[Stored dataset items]
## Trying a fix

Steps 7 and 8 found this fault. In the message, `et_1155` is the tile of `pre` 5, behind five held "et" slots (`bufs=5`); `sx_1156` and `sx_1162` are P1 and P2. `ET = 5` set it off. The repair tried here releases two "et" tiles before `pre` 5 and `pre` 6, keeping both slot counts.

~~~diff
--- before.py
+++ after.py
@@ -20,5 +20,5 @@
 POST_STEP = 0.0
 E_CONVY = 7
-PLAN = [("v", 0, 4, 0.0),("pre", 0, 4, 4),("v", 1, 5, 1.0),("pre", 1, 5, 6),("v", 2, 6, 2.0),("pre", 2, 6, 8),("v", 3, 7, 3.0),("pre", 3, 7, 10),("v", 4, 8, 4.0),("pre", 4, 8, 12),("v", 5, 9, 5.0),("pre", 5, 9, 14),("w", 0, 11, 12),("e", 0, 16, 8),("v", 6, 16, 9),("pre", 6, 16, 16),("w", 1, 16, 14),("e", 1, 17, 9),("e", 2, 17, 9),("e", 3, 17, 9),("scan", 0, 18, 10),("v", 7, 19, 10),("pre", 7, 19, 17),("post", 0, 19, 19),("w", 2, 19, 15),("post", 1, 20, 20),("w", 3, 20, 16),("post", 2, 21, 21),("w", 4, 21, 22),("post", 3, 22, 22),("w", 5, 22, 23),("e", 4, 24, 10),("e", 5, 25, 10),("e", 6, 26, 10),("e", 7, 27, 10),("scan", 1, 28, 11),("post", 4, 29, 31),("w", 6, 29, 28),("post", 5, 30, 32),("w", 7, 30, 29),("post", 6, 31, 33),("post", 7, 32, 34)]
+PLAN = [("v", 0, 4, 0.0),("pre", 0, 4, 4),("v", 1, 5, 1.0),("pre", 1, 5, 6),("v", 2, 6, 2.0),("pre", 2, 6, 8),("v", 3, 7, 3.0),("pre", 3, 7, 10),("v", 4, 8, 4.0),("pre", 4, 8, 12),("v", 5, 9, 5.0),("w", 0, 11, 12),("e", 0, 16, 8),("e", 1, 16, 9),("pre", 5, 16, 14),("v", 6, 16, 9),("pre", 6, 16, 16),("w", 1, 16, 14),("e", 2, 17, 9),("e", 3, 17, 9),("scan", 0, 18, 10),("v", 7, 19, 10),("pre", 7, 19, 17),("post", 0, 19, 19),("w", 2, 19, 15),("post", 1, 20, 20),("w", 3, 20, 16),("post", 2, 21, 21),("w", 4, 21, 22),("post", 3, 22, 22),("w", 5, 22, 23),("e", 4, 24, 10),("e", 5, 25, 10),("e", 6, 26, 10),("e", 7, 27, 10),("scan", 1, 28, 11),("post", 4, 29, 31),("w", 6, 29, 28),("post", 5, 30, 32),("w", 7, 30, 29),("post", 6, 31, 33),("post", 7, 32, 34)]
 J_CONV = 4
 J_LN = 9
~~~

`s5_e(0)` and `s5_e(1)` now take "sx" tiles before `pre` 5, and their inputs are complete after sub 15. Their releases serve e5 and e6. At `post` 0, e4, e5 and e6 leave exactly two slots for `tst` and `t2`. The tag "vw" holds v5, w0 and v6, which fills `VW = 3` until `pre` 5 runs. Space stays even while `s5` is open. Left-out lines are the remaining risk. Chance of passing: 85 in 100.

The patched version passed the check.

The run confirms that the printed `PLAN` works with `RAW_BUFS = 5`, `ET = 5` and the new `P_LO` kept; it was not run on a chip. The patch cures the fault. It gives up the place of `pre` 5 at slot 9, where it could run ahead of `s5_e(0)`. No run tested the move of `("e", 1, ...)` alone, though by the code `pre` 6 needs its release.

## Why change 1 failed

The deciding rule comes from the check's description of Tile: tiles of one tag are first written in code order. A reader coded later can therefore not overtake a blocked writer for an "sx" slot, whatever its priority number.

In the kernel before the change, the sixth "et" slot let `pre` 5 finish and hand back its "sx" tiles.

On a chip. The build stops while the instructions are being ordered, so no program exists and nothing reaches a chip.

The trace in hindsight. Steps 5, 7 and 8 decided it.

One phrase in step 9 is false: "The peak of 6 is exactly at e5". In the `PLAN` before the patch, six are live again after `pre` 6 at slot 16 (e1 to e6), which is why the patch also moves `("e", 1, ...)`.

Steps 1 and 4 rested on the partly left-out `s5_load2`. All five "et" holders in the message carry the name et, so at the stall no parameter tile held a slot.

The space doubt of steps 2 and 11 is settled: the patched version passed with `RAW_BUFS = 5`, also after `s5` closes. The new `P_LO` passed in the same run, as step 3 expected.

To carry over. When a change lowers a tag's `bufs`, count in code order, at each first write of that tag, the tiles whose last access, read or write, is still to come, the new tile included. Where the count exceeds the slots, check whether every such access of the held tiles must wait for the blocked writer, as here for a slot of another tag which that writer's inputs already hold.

> _DESCRIPTION OF THE TASK_:
Transcribe all of the data above, keeping each line exactly as it stands.

> _TASK OUTPUT_:
## Trying a fix

Steps 7 and 8 found this fault. In the message, `et_1155` is the tile of `pre` 5, behind five held "et" slots (`bufs=5`); `sx_1156` and `sx_1162` are P1 and P2. `ET = 5` set it off. The repair tried here releases two "et" tiles before `pre` 5 and `pre` 6, keeping both slot counts.

~~~diff
--- before.py
+++ after.py
@@ -20,5 +20,5 @@
 POST_STEP = 0.0
 E_CONVY = 7
-PLAN = [("v", 0, 4, 0.0),("pre", 0, 4, 4),("v", 1, 5, 1.0),("pre", 1, 5, 6),("v", 2, 6, 2.0),("pre", 2, 6, 8),("v", 3, 7, 3.0),("pre", 3, 7, 10),("v", 4, 8, 4.0),("pre", 4, 8, 12),("v", 5, 9, 5.0),("pre", 5, 9, 14),("w", 0, 11, 12),("e", 0, 16, 8),("v", 6, 16, 9),("pre", 6, 16, 16),("w", 1, 16, 14),("e", 1, 17, 9),("e", 2, 17, 9),("e", 3, 17, 9),("scan", 0, 18, 10),("v", 7, 19, 10),("pre", 7, 19, 17),("post", 0, 19, 19),("w", 2, 19, 15),("post", 1, 20, 20),("w", 3, 20, 16),("post", 2, 21, 21),("w", 4, 21, 22),("post", 3, 22, 22),("w", 5, 22, 23),("e", 4, 24, 10),("e", 5, 25, 10),("e", 6, 26, 10),("e", 7, 27, 10),("scan", 1, 28, 11),("post", 4, 29, 31),("w", 6, 29, 28),("post", 5, 30, 32),("w", 7, 30, 29),("post", 6, 31, 33),("post", 7, 32, 34)]
+PLAN = [("v", 0, 4, 0.0),("pre", 0, 4, 4),("v", 1, 5, 1.0),("pre", 1, 5, 6),("v", 2, 6, 2.0),("pre", 2, 6, 8),("v", 3, 7, 3.0),("pre", 3, 7, 10),("v", 4, 8, 4.0),("pre", 4, 8, 12),("v", 5, 9, 5.0),("w", 0, 11, 12),("e", 0, 16, 8),("e", 1, 16, 9),("pre", 5, 16, 14),("v", 6, 16, 9),("pre", 6, 16, 16),("w", 1, 16, 14),("e", 2, 17, 9),("e", 3, 17, 9),("scan", 0, 18, 10),("v", 7, 19, 10),("pre", 7, 19, 17),("post", 0, 19, 19),("w", 2, 19, 15),("post", 1, 20, 20),("w", 3, 20, 16),("post", 2, 21, 21),("w", 4, 21, 22),("post", 3, 22, 22),("w", 5, 22, 23),("e", 4, 24, 10),("e", 5, 25, 10),("e", 6, 26, 10),("e", 7, 27, 10),("scan", 1, 28, 11),("post", 4, 29, 31),("w", 6, 29, 28),("post", 5, 30, 32),("w", 7, 30, 29),("post", 6, 31, 33),("post", 7, 32, 34)]
 J_CONV = 4
 J_LN = 9
~~~

`s5_e(0)` and `s5_e(1)` now take "sx" tiles before `pre` 5, and their inputs are complete after sub 15. Their releases serve e5 and e6. At `post` 0, e4, e5 and e6 leave exactly two slots for `tst` and `t2`. The tag "vw" holds v5, w0 and v6, which fills `VW = 3` until `pre` 5 runs. Space stays even while `s5` is open. Left-out lines are the remaining risk. Chance of passing: 85 in 100.

The patched version passed the check.

The run confirms that the printed `PLAN` works with `RAW_BUFS = 5`, `ET = 5` and the new `P_LO` kept; it was not run on a chip. The patch cures the fault. It gives up the place of `pre` 5 at slot 9, where it could run ahead of `s5_e(0)`. No run tested the move of `("e", 1, ...)` alone, though by the code `pre` 6 needs its release.

## Why change 1 failed

The deciding rule comes from the check's description of Tile: tiles of one tag are first written in code order. A reader coded later can therefore not overtake a blocked writer for an "sx" slot, whatever its priority number.

In the kernel before the change, the sixth "et" slot let `pre` 5 finish and hand back its "sx" tiles.

On a chip. The build stops while the instructions are being ordered, so no program exists and nothing reaches a chip.

The trace in hindsight. Steps 5, 7 and 8 decided it.

One phrase in step 9 is false: "The peak of 6 is exactly at e5". In the `PLAN` before the patch, six are live again after `pre` 6 at slot 16 (e1 to e6), which is why the patch also moves `("e", 1, ...)`.

Steps 1 and 4 rested on the partly left-out `s5_load2`. All five "et" holders in the message carry the name et, so at the stall no parameter tile held a slot.

The space doubt of steps 2 and 11 is settled: the patched version passed with `RAW_BUFS = 5`, also after `s5` closes. The new `P_LO` passed in the same run, as step 3 expected.

To carry over. When a change lowers a tag's `bufs`, count in code order, at each first write of that tag, the tiles whose last access, read or write, is still to come, the new tile included. Where the count exceeds the slots, check whether every such access of the held tiles must wait for the blocked writer, as here for a slot of another tag which that writer's inputs already hold.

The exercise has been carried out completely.